TASK:
Starting with the line that contains "5. Bank 7: the" and stopping after the line that contains "10. Is DVE's", copy the entries below exactly. Include nothing else.

------------------------------------------------------------

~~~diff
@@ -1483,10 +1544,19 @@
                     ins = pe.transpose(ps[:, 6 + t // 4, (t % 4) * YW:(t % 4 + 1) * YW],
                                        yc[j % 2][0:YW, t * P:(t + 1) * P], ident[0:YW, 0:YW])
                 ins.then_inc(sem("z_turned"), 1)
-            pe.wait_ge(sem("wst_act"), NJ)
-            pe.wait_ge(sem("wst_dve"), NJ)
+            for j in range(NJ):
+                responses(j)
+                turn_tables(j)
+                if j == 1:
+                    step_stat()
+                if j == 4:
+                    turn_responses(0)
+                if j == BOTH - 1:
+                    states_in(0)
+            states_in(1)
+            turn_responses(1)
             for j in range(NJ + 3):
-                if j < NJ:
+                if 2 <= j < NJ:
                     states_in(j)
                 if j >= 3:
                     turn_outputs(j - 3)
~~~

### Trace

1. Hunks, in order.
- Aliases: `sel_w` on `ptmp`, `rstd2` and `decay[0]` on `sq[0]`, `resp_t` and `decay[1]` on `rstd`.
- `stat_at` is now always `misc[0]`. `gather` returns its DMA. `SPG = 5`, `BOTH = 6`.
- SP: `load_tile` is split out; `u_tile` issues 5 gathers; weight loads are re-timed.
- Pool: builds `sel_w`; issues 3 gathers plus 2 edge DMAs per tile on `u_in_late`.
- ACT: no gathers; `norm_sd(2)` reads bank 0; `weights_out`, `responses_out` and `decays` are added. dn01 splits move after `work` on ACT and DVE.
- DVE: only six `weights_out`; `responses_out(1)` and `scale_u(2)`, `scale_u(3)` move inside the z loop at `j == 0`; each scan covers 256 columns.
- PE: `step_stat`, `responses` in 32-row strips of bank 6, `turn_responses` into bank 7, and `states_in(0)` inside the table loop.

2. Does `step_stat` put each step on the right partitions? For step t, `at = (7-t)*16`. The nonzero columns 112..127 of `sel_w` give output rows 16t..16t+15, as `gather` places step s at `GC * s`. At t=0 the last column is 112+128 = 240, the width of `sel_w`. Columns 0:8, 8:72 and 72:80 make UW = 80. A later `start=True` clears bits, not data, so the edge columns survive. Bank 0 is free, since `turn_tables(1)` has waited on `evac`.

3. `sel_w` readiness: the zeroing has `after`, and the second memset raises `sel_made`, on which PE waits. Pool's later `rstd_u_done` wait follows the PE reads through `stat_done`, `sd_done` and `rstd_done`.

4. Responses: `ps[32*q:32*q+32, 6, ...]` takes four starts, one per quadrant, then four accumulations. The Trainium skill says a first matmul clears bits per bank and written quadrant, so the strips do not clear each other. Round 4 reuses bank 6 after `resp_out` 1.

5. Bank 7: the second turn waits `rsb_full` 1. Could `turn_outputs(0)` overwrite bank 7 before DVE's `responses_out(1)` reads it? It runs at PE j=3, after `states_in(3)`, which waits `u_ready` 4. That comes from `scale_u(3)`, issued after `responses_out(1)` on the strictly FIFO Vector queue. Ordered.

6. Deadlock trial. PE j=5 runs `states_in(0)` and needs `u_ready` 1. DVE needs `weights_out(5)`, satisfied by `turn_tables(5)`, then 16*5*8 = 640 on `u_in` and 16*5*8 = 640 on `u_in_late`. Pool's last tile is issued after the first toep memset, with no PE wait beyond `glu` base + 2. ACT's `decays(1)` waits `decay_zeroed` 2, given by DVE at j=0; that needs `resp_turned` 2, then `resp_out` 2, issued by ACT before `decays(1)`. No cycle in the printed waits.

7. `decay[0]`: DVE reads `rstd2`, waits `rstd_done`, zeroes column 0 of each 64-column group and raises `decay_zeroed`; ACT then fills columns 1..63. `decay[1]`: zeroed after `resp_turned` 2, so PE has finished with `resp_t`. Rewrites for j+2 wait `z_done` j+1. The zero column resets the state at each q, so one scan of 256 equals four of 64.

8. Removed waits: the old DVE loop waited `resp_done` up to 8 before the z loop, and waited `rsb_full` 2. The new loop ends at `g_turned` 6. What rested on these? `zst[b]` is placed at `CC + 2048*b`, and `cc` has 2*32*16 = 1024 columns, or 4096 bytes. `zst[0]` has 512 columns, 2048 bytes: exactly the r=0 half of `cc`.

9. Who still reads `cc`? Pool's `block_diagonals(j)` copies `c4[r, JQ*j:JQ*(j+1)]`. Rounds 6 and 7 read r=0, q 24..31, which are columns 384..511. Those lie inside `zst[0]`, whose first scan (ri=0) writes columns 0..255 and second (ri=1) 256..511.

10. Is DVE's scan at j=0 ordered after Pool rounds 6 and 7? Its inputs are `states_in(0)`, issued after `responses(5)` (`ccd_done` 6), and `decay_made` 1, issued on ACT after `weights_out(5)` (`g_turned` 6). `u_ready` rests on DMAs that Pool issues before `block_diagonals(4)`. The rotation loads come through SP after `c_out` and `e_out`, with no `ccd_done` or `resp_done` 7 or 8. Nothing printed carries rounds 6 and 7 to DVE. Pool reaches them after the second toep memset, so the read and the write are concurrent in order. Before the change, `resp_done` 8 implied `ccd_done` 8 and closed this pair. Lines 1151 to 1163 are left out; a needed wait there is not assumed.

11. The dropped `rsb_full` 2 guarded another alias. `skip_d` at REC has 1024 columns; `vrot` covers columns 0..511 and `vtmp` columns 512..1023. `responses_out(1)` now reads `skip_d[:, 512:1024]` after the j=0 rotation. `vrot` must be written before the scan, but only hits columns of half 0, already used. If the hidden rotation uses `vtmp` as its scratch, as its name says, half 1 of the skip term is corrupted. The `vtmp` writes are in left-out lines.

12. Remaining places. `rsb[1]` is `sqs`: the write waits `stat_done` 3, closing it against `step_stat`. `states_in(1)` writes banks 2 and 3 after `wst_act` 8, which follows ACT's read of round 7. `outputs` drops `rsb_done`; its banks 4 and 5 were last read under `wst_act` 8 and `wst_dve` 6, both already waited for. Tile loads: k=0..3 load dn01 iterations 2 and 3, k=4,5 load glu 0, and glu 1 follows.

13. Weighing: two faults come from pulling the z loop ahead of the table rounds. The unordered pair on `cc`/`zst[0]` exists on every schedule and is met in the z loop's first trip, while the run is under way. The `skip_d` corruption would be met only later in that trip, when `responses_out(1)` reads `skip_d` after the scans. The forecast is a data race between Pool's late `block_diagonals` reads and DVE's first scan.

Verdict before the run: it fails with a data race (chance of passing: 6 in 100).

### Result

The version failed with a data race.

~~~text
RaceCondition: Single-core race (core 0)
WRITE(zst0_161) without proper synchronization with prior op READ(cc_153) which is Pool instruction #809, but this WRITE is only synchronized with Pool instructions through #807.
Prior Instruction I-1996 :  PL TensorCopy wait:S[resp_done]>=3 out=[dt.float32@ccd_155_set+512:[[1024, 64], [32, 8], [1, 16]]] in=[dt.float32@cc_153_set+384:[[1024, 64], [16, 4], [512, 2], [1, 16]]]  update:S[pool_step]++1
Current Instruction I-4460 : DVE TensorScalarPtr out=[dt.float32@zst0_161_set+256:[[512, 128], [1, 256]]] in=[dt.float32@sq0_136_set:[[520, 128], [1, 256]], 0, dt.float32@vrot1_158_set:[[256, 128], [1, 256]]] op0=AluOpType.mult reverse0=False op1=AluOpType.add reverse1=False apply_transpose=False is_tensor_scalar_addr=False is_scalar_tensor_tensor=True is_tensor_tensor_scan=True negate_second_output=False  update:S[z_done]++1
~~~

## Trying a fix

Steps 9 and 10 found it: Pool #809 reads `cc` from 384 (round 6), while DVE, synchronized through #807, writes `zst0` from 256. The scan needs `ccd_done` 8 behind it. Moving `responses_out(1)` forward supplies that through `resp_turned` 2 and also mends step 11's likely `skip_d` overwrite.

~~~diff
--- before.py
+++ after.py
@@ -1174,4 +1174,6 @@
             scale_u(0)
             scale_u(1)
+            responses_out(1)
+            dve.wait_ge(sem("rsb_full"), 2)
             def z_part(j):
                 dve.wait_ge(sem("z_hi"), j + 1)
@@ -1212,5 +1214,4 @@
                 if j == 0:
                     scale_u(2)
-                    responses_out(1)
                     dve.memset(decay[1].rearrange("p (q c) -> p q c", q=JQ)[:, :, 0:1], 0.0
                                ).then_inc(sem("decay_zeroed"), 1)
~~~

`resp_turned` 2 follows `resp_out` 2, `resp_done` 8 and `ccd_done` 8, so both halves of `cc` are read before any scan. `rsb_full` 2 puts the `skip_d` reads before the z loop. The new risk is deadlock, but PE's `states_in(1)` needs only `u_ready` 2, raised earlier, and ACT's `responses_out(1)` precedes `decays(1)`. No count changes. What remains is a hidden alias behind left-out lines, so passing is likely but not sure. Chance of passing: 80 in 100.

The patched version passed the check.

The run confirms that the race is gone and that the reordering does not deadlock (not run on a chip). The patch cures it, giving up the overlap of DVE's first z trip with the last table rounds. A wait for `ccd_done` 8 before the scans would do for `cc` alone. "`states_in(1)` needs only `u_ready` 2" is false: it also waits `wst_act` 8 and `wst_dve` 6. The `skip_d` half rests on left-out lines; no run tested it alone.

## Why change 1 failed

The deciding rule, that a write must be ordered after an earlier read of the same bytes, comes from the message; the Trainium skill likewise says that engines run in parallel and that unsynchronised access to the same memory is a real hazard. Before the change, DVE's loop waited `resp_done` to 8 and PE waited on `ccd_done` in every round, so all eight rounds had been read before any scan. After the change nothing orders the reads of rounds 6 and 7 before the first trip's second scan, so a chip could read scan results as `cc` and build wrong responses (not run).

------------------------------------------------------------

PROBLEM SOLUTION:
5. Bank 7: the second turn waits `rsb_full` 1. Could `turn_outputs(0)` overwrite bank 7 before DVE's `responses_out(1)` reads it? It runs at PE j=3, after `states_in(3)`, which waits `u_ready` 4. That comes from `scale_u(3)`, issued after `responses_out(1)` on the strictly FIFO Vector queue. Ordered.

6. Deadlock trial. PE j=5 runs `states_in(0)` and needs `u_ready` 1. DVE needs `weights_out(5)`, satisfied by `turn_tables(5)`, then 16*5*8 = 640 on `u_in` and 16*5*8 = 640 on `u_in_late`. Pool's last tile is issued after the first toep memset, with no PE wait beyond `glu` base + 2. ACT's `decays(1)` waits `decay_zeroed` 2, given by DVE at j=0; that needs `resp_turned` 2, then `resp_out` 2, issued by ACT before `decays(1)`. No cycle in the printed waits.

7. `decay[0]`: DVE reads `rstd2`, waits `rstd_done`, zeroes column 0 of each 64-column group and raises `decay_zeroed`; ACT then fills columns 1..63. `decay[1]`: zeroed after `resp_turned` 2, so PE has finished with `resp_t`. Rewrites for j+2 wait `z_done` j+1. The zero column resets the state at each q, so one scan of 256 equals four of 64.

8. Removed waits: the old DVE loop waited `resp_done` up to 8 before the z loop, and waited `rsb_full` 2. The new loop ends at `g_turned` 6. What rested on these? `zst[b]` is placed at `CC + 2048*b`, and `cc` has 2*32*16 = 1024 columns, or 4096 bytes. `zst[0]` has 512 columns, 2048 bytes: exactly the r=0 half of `cc`.

9. Who still reads `cc`? Pool's `block_diagonals(j)` copies `c4[r, JQ*j:JQ*(j+1)]`. Rounds 6 and 7 read r=0, q 24..31, which are columns 384..511. Those lie inside `zst[0]`, whose first scan (ri=0) writes columns 0..255 and second (ri=1) 256..511.

10. Is DVE's scan at j=0 ordered after Pool rounds 6 and 7? Its inputs are `states_in(0)`, issued after `responses(5)` (`ccd_done` 6), and `decay_made` 1, issued on ACT after `weights_out(5)` (`g_turned` 6). `u_ready` rests on DMAs that Pool issues before `block_diagonals(4)`. The rotation loads come through SP after `c_out` and `e_out`, with no `ccd_done` or `resp_done` 7 or 8. Nothing printed carries rounds 6 and 7 to DVE. Pool reaches them after the second toep memset, so the read and the write are concurrent in order. Before the change, `resp_done` 8 implied `ccd_done` 8 and closed this pair. Lines 1151 to 1163 are left out; a needed wait there is not assumed.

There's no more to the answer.